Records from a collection
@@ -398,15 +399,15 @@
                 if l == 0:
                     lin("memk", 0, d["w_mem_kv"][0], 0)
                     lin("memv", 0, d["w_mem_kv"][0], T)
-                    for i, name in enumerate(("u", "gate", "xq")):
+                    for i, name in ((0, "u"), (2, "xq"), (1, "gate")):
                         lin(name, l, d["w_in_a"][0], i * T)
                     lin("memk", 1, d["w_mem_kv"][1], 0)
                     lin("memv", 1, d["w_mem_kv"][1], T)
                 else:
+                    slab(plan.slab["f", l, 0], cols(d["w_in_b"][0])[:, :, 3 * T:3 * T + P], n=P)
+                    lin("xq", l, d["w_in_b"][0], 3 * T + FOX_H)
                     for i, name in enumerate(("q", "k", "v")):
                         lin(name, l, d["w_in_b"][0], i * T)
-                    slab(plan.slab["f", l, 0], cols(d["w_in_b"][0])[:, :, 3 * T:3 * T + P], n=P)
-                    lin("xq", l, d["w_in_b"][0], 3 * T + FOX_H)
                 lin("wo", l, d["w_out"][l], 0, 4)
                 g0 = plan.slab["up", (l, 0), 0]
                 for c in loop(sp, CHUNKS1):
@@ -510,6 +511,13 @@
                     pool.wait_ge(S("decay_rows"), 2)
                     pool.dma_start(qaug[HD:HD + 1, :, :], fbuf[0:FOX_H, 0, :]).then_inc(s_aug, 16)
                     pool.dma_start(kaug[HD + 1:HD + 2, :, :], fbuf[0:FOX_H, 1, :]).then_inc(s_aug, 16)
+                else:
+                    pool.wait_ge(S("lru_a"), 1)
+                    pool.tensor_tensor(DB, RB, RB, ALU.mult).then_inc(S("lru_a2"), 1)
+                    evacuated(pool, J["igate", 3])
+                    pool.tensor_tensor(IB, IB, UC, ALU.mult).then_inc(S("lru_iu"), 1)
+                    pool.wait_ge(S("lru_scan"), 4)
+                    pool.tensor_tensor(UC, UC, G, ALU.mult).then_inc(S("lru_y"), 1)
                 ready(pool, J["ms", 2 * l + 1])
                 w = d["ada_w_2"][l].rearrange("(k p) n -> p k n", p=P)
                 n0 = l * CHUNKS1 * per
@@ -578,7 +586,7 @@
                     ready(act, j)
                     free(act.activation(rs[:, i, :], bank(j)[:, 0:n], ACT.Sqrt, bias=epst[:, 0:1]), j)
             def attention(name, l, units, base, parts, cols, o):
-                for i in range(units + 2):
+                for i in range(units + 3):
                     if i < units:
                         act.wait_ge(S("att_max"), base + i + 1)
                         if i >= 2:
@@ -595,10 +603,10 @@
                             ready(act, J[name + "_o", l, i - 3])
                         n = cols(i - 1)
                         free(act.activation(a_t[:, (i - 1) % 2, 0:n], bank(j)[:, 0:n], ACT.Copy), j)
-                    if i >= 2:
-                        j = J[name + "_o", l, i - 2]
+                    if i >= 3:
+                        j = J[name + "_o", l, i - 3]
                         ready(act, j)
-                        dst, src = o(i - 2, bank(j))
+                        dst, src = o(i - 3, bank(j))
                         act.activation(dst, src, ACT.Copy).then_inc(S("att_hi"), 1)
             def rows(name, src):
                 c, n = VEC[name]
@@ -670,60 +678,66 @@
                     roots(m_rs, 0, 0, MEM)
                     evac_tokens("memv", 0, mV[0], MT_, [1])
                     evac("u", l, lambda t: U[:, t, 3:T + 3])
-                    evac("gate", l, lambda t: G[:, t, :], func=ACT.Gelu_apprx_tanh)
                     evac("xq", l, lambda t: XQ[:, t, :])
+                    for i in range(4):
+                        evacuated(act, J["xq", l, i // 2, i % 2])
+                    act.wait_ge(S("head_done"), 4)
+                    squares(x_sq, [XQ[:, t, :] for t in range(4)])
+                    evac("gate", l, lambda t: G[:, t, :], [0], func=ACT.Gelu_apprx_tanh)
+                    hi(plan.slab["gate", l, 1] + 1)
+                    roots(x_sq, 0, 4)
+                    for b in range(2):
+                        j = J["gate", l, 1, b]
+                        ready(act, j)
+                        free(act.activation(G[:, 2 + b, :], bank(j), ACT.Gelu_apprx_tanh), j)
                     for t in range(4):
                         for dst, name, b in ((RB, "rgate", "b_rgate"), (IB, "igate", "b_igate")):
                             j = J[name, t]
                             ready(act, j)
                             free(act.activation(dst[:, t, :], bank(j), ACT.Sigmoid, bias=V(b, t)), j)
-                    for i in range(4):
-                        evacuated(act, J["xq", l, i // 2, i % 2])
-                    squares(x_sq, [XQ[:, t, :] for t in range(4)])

What this task involves: Would you output every entry exactly as it was written?

Task result:
@@ -398,15 +399,15 @@
                 if l == 0:
                     lin("memk", 0, d["w_mem_kv"][0], 0)
                     lin("memv", 0, d["w_mem_kv"][0], T)
-                    for i, name in enumerate(("u", "gate", "xq")):
+                    for i, name in ((0, "u"), (2, "xq"), (1, "gate")):
                         lin(name, l, d["w_in_a"][0], i * T)
                     lin("memk", 1, d["w_mem_kv"][1], 0)
                     lin("memv", 1, d["w_mem_kv"][1], T)
                 else:
+                    slab(plan.slab["f", l, 0], cols(d["w_in_b"][0])[:, :, 3 * T:3 * T + P], n=P)
+                    lin("xq", l, d["w_in_b"][0], 3 * T + FOX_H)
                     for i, name in enumerate(("q", "k", "v")):
                         lin(name, l, d["w_in_b"][0], i * T)
-                    slab(plan.slab["f", l, 0], cols(d["w_in_b"][0])[:, :, 3 * T:3 * T + P], n=P)
-                    lin("xq", l, d["w_in_b"][0], 3 * T + FOX_H)
                 lin("wo", l, d["w_out"][l], 0, 4)
                 g0 = plan.slab["up", (l, 0), 0]
                 for c in loop(sp, CHUNKS1):
@@ -510,6 +511,13 @@
                     pool.wait_ge(S("decay_rows"), 2)
                     pool.dma_start(qaug[HD:HD + 1, :, :], fbuf[0:FOX_H, 0, :]).then_inc(s_aug, 16)
                     pool.dma_start(kaug[HD + 1:HD + 2, :, :], fbuf[0:FOX_H, 1, :]).then_inc(s_aug, 16)
+                else:
+                    pool.wait_ge(S("lru_a"), 1)
+                    pool.tensor_tensor(DB, RB, RB, ALU.mult).then_inc(S("lru_a2"), 1)
+                    evacuated(pool, J["igate", 3])
+                    pool.tensor_tensor(IB, IB, UC, ALU.mult).then_inc(S("lru_iu"), 1)
+                    pool.wait_ge(S("lru_scan"), 4)
+                    pool.tensor_tensor(UC, UC, G, ALU.mult).then_inc(S("lru_y"), 1)
                 ready(pool, J["ms", 2 * l + 1])
                 w = d["ada_w_2"][l].rearrange("(k p) n -> p k n", p=P)
                 n0 = l * CHUNKS1 * per
@@ -578,7 +586,7 @@
                     ready(act, j)
                     free(act.activation(rs[:, i, :], bank(j)[:, 0:n], ACT.Sqrt, bias=epst[:, 0:1]), j)
             def attention(name, l, units, base, parts, cols, o):
-                for i in range(units + 2):
+                for i in range(units + 3):
                     if i < units:
                         act.wait_ge(S("att_max"), base + i + 1)
                         if i >= 2:
@@ -595,10 +603,10 @@
                             ready(act, J[name + "_o", l, i - 3])
                         n = cols(i - 1)
                         free(act.activation(a_t[:, (i - 1) % 2, 0:n], bank(j)[:, 0:n], ACT.Copy), j)
-                    if i >= 2:
-                        j = J[name + "_o", l, i - 2]
+                    if i >= 3:
+                        j = J[name + "_o", l, i - 3]
                         ready(act, j)
-                        dst, src = o(i - 2, bank(j))
+                        dst, src = o(i - 3, bank(j))
                         act.activation(dst, src, ACT.Copy).then_inc(S("att_hi"), 1)
             def rows(name, src):
                 c, n = VEC[name]
@@ -670,60 +678,66 @@
                     roots(m_rs, 0, 0, MEM)
                     evac_tokens("memv", 0, mV[0], MT_, [1])
                     evac("u", l, lambda t: U[:, t, 3:T + 3])
-                    evac("gate", l, lambda t: G[:, t, :], func=ACT.Gelu_apprx_tanh)
                     evac("xq", l, lambda t: XQ[:, t, :])
+                    for i in range(4):
+                        evacuated(act, J["xq", l, i // 2, i % 2])
+                    act.wait_ge(S("head_done"), 4)
+                    squares(x_sq, [XQ[:, t, :] for t in range(4)])
+                    evac("gate", l, lambda t: G[:, t, :], [0], func=ACT.Gelu_apprx_tanh)
+                    hi(plan.slab["gate", l, 1] + 1)
+                    roots(x_sq, 0, 4)
+                    for b in range(2):
+                        j = J["gate", l, 1, b]
+                        ready(act, j)
+                        free(act.activation(G[:, 2 + b, :], bank(j), ACT.Gelu_apprx_tanh), j)
                     for t in range(4):
                         for dst, name, b in ((RB, "rgate", "b_rgate"), (IB, "igate", "b_igate")):
                             j = J[name, t]
                             ready(act, j)
                             free(act.activation(dst[:, t, :], bank(j), ACT.Sigmoid, bias=V(b, t)), j)
-                    for i in range(4):
-                        evacuated(act, J["xq", l, i // 2, i % 2])
-                    squares(x_sq, [XQ[:, t, :] for t in range(4)])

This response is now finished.